**Data extracts**

* * * * * * * * *

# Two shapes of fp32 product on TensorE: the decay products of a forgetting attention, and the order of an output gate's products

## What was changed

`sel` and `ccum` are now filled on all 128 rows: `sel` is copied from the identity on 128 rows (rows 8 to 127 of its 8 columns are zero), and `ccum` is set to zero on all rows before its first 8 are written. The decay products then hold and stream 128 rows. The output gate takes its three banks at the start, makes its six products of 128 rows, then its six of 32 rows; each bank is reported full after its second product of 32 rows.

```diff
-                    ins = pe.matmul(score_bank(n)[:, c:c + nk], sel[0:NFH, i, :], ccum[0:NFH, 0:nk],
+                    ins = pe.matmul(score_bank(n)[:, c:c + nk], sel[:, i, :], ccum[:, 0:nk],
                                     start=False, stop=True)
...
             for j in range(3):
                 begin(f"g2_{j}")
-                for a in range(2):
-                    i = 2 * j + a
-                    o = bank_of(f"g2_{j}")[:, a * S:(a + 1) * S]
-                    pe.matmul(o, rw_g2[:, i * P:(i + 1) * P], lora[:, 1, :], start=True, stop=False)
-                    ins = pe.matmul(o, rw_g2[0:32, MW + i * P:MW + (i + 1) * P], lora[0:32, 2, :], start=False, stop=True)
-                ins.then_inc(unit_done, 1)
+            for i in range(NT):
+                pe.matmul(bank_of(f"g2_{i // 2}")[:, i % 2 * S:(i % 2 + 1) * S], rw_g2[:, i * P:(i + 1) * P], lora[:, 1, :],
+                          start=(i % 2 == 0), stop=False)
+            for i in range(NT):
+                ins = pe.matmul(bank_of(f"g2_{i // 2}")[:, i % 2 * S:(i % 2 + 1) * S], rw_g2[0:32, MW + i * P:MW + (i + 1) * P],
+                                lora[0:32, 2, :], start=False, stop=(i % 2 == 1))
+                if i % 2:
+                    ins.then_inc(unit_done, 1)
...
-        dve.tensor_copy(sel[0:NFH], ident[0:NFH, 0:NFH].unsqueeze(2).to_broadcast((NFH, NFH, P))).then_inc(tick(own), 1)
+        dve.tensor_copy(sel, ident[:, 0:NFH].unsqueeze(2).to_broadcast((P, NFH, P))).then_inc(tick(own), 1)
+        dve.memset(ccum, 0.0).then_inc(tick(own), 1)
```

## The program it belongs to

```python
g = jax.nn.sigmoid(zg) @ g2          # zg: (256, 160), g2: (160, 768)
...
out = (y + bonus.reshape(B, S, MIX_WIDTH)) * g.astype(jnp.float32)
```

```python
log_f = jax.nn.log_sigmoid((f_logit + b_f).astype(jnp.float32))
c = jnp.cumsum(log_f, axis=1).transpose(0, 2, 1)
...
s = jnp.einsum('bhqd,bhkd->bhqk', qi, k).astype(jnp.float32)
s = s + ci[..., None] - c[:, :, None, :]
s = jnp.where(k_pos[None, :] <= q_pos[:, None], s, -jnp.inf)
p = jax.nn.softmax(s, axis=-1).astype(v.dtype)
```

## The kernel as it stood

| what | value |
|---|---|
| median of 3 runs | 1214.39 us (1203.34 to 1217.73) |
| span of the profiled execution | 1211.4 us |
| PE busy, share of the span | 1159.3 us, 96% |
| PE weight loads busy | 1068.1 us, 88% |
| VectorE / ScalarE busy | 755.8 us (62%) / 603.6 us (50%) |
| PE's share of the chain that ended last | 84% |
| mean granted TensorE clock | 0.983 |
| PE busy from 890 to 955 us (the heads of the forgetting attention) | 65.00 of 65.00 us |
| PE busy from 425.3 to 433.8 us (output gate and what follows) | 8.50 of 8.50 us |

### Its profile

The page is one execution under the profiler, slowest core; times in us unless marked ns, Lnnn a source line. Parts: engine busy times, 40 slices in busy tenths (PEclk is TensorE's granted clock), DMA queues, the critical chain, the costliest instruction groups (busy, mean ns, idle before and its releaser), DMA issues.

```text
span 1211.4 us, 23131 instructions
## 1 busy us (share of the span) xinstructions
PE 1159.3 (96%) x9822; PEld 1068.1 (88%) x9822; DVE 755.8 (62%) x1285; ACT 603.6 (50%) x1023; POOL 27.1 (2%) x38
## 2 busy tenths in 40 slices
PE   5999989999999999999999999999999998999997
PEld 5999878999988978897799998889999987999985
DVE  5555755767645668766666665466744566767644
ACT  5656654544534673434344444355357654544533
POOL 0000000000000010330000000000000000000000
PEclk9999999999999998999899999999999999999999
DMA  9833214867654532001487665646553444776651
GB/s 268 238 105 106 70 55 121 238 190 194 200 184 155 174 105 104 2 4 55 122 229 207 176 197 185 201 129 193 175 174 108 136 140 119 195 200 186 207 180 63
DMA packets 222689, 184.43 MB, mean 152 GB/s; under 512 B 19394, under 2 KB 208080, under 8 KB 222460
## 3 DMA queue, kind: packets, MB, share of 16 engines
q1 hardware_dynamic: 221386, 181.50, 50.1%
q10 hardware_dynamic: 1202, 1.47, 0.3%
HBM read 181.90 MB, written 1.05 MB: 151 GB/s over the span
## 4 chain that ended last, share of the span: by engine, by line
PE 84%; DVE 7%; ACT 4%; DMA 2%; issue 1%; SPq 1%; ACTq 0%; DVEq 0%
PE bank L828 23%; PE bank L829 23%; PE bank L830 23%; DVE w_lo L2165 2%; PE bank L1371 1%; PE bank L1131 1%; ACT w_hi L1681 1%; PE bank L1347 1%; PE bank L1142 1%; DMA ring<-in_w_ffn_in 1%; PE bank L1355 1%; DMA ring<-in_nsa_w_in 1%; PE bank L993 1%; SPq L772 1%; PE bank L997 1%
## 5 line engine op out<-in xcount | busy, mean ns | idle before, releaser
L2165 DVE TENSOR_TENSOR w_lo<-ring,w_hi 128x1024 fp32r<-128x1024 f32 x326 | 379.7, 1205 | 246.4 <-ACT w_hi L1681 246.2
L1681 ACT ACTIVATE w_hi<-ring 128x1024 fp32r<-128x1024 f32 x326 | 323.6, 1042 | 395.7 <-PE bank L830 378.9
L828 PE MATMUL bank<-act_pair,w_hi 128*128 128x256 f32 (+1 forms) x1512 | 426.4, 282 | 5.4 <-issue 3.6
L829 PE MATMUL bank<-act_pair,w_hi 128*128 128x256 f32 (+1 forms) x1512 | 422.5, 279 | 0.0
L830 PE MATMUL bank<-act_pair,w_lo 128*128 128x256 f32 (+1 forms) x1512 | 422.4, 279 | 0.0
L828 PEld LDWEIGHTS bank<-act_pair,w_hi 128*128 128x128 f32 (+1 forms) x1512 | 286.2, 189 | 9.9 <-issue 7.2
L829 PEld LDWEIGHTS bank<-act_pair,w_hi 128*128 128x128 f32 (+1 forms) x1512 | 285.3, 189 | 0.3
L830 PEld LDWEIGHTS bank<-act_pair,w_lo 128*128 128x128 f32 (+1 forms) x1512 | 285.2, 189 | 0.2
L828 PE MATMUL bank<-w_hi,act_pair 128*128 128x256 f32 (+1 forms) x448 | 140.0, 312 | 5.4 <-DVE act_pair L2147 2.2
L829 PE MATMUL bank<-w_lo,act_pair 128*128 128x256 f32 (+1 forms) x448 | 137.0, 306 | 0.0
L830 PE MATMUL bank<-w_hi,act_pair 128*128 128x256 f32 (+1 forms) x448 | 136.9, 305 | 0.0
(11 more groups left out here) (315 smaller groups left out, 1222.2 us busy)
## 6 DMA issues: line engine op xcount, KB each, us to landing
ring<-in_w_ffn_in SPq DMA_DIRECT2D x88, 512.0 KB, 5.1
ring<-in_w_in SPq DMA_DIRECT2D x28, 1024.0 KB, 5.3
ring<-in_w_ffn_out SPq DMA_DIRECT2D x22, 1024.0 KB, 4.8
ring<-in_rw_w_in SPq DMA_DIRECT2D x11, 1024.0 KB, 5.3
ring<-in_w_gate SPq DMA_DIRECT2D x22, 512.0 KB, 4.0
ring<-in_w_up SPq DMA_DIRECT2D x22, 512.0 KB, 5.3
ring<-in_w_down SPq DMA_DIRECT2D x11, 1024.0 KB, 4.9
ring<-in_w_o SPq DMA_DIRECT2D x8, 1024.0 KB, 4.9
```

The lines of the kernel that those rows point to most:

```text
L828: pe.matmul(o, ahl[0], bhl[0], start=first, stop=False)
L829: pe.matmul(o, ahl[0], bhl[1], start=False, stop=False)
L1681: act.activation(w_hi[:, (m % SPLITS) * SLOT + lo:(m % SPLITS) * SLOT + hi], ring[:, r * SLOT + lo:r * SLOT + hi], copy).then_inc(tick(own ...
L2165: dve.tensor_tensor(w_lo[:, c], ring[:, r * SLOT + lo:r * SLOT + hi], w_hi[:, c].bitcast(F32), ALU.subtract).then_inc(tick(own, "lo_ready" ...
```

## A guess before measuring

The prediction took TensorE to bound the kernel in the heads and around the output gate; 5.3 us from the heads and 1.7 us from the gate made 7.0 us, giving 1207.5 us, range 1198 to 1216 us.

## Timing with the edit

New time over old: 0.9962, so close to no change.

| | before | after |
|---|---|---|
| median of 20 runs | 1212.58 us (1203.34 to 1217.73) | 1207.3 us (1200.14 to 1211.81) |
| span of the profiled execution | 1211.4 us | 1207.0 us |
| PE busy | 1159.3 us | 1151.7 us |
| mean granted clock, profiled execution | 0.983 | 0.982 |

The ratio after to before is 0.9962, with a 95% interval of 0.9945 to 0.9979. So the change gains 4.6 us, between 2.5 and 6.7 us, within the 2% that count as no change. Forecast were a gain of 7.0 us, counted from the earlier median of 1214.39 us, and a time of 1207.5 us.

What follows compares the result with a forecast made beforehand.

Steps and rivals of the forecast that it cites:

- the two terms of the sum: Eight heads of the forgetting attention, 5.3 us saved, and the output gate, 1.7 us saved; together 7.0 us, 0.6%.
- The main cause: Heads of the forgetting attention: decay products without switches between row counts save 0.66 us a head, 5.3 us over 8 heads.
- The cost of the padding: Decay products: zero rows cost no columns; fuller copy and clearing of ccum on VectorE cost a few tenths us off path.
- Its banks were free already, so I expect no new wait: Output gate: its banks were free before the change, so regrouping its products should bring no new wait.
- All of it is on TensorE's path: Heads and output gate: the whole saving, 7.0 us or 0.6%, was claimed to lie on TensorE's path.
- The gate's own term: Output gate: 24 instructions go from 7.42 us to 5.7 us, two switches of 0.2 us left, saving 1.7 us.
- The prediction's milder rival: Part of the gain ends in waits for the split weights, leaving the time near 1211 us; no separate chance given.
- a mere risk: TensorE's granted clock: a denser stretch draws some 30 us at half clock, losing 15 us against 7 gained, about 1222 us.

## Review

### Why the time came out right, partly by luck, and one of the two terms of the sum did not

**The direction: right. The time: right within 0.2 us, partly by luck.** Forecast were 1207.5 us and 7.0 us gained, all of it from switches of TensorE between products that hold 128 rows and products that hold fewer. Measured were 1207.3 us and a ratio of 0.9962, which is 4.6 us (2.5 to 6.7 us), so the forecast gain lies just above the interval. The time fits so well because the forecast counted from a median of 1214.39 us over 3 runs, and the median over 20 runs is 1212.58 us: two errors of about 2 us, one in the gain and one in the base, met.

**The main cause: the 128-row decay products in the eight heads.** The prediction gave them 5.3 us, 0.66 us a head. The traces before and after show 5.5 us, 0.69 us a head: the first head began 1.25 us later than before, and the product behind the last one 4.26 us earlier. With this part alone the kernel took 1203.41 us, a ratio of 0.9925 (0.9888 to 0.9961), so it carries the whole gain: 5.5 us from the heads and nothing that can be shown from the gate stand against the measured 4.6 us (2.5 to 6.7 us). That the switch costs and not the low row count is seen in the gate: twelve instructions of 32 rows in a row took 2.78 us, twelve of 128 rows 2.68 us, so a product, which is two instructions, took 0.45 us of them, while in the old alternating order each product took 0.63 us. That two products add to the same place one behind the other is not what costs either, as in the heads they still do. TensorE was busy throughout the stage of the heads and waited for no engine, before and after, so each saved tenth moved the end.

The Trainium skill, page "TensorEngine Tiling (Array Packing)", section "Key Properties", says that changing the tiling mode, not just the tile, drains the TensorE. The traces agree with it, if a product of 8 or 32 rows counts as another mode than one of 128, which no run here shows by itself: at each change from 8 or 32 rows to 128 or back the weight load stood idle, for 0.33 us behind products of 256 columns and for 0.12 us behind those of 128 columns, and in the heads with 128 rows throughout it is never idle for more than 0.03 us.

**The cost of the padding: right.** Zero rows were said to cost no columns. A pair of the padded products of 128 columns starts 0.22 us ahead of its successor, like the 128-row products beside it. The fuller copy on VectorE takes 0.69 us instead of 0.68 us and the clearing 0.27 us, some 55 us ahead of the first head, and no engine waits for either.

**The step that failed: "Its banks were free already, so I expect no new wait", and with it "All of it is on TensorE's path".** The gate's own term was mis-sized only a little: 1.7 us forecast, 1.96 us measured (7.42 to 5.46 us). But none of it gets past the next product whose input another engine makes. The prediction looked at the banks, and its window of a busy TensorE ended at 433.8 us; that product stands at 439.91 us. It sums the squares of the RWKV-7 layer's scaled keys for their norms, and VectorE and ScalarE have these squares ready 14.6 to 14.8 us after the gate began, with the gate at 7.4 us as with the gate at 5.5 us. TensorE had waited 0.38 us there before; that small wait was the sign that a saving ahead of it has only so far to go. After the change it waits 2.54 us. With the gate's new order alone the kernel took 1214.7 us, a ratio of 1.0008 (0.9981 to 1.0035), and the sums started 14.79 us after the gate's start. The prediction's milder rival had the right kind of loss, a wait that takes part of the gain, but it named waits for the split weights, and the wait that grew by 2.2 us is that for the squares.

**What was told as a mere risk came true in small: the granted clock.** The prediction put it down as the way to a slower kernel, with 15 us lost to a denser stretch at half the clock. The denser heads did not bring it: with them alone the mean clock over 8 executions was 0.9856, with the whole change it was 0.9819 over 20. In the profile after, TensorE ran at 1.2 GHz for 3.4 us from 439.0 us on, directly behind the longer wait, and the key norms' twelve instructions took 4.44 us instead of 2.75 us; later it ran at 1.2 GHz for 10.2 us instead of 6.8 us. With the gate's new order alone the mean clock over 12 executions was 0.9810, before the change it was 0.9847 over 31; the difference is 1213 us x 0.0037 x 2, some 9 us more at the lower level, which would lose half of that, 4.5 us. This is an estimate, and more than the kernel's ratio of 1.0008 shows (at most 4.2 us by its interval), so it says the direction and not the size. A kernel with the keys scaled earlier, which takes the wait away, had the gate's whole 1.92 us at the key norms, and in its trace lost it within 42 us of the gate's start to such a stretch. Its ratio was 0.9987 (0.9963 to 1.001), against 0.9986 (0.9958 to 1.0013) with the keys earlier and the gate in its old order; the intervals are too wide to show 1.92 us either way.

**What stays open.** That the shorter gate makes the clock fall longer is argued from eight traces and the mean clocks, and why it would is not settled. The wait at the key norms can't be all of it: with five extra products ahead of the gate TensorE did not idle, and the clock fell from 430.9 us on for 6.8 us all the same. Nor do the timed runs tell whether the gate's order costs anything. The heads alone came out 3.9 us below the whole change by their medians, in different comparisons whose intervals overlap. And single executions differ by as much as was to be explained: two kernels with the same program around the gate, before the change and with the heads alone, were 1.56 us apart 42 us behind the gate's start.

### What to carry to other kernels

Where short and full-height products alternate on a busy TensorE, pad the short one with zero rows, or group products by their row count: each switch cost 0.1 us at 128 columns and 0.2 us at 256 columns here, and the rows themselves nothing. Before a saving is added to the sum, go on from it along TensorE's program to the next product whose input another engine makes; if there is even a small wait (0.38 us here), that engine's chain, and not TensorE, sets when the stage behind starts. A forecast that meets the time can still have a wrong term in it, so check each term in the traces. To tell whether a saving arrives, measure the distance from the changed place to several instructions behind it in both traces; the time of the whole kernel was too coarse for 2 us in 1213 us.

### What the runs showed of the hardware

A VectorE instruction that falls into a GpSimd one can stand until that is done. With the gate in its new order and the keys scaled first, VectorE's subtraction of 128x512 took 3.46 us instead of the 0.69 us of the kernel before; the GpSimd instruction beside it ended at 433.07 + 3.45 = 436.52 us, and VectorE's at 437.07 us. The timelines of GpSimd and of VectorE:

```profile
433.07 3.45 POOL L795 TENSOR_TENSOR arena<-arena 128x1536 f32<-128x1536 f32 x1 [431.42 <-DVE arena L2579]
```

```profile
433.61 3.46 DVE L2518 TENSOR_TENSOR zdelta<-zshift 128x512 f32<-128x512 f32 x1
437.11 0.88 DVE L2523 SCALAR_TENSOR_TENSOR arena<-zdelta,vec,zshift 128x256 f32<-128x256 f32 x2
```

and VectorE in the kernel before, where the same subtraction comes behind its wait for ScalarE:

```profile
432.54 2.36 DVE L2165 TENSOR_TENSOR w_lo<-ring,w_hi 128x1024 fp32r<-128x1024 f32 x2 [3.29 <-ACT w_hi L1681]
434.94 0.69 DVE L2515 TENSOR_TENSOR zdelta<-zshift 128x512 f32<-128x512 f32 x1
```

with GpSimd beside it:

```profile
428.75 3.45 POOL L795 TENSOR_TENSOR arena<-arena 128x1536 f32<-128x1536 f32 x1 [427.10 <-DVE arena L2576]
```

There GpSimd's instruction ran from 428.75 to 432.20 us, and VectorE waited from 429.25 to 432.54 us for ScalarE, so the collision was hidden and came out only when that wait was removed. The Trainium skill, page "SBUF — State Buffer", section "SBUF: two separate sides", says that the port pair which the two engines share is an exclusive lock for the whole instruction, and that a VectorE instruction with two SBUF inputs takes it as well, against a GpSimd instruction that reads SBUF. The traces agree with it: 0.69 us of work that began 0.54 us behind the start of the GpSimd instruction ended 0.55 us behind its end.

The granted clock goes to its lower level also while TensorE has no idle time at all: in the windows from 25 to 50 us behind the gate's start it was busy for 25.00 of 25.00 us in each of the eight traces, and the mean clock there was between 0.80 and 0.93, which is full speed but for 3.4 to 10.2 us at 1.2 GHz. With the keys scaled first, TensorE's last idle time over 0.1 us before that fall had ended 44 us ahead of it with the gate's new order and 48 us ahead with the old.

* * * * * * * * *

**Task requirements**
What is the number of lines in the entries that include the string "groups"? Reply with that number alone.

**Answer**
2